Count every line that includes the string "moved" in the entries that follow. Nothing besides the number is needed.

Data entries
= = = =

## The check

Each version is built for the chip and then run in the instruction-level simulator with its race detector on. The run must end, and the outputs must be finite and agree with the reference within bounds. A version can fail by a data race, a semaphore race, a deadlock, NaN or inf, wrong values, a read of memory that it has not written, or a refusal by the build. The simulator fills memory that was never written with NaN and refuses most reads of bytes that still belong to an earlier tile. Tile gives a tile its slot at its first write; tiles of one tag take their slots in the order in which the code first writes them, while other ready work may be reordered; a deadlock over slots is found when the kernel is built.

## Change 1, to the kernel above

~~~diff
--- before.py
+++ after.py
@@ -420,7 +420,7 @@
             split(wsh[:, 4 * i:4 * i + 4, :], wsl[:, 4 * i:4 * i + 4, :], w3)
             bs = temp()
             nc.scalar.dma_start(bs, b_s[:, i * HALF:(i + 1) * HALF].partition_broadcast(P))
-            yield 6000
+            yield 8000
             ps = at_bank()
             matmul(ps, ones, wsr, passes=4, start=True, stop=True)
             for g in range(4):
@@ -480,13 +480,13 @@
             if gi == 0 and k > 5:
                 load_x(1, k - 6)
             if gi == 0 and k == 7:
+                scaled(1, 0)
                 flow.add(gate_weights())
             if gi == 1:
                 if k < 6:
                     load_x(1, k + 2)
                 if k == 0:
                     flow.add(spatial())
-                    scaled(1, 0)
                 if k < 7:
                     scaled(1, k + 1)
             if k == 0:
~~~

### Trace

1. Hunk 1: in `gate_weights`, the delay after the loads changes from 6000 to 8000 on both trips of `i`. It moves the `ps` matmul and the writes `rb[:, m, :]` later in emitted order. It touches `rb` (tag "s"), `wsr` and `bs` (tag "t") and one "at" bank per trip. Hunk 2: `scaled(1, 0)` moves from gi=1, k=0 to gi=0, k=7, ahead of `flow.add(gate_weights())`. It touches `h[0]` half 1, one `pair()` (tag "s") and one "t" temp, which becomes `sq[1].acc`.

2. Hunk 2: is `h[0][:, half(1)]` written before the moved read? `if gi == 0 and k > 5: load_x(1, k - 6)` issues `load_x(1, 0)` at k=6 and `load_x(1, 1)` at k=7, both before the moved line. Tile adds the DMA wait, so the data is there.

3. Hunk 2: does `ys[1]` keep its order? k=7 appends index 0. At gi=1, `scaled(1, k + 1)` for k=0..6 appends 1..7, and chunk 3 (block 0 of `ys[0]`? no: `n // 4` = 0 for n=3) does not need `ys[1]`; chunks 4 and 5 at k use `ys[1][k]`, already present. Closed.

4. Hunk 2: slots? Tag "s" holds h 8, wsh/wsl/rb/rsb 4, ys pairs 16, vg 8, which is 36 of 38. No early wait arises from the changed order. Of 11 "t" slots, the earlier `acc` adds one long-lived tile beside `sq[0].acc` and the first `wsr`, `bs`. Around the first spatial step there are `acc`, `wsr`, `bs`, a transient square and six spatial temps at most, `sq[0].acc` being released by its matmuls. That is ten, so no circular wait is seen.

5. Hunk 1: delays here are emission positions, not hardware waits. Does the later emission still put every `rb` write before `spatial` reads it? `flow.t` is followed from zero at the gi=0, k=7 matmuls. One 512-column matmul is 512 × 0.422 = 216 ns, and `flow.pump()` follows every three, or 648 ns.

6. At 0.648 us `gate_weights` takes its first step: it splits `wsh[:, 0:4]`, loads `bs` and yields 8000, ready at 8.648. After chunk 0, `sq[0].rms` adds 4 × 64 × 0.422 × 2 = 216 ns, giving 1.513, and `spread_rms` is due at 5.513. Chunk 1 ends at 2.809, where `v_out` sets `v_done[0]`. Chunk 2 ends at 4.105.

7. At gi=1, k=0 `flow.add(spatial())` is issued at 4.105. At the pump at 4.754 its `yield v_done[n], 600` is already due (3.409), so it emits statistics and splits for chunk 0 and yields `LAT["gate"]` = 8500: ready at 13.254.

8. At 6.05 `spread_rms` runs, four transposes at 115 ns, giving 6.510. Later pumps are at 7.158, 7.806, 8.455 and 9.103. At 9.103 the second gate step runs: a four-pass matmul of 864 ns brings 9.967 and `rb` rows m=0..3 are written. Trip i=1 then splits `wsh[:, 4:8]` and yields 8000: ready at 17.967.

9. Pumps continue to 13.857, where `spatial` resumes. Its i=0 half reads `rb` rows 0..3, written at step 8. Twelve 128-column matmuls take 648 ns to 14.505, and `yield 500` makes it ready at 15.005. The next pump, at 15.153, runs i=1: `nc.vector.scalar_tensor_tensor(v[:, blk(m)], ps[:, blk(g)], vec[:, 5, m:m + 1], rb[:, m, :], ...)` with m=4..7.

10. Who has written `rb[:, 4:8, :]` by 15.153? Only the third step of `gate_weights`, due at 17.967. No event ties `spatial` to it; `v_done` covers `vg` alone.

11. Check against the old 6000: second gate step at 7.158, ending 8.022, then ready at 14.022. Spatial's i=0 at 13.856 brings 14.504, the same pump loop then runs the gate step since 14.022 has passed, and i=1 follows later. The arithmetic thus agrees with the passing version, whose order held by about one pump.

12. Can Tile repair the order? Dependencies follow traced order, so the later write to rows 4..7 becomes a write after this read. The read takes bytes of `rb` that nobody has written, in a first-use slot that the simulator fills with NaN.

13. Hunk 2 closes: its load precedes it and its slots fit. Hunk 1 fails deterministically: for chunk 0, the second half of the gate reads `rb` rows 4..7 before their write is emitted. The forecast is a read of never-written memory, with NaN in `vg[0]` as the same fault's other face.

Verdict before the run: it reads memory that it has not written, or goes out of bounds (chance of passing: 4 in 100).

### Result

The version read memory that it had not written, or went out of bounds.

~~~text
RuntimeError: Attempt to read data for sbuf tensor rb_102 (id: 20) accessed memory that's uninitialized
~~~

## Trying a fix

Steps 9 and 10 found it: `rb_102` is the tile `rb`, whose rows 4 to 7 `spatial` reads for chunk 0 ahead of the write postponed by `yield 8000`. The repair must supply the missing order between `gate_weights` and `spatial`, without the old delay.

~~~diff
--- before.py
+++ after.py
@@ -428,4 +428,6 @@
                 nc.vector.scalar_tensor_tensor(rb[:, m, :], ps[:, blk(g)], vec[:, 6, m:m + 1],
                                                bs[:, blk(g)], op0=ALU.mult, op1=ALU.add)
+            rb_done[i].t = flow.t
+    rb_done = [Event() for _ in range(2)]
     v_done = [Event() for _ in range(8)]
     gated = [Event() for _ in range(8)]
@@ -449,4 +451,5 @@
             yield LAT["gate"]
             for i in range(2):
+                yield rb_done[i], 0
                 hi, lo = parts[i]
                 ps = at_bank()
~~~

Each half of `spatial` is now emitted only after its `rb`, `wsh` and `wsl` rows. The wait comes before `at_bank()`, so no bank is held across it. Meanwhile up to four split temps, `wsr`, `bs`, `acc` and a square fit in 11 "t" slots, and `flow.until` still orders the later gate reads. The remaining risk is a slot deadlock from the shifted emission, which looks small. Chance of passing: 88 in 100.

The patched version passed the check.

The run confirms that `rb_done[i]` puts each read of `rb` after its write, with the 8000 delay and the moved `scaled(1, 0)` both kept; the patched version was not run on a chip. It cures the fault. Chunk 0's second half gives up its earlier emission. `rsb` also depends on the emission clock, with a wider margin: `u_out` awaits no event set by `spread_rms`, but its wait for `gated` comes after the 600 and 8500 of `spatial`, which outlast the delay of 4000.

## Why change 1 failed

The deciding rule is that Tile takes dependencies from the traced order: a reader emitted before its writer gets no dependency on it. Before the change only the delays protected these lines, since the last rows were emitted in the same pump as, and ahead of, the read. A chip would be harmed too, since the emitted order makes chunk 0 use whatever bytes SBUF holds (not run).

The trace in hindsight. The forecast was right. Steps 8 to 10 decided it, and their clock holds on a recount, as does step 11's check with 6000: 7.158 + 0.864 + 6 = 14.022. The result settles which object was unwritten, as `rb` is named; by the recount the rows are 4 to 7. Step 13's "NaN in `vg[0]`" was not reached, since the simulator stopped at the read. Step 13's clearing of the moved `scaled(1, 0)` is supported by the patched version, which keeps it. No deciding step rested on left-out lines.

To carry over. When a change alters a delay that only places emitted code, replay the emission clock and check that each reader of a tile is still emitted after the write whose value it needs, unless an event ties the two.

= = = =

** TASK RESPONSE **
3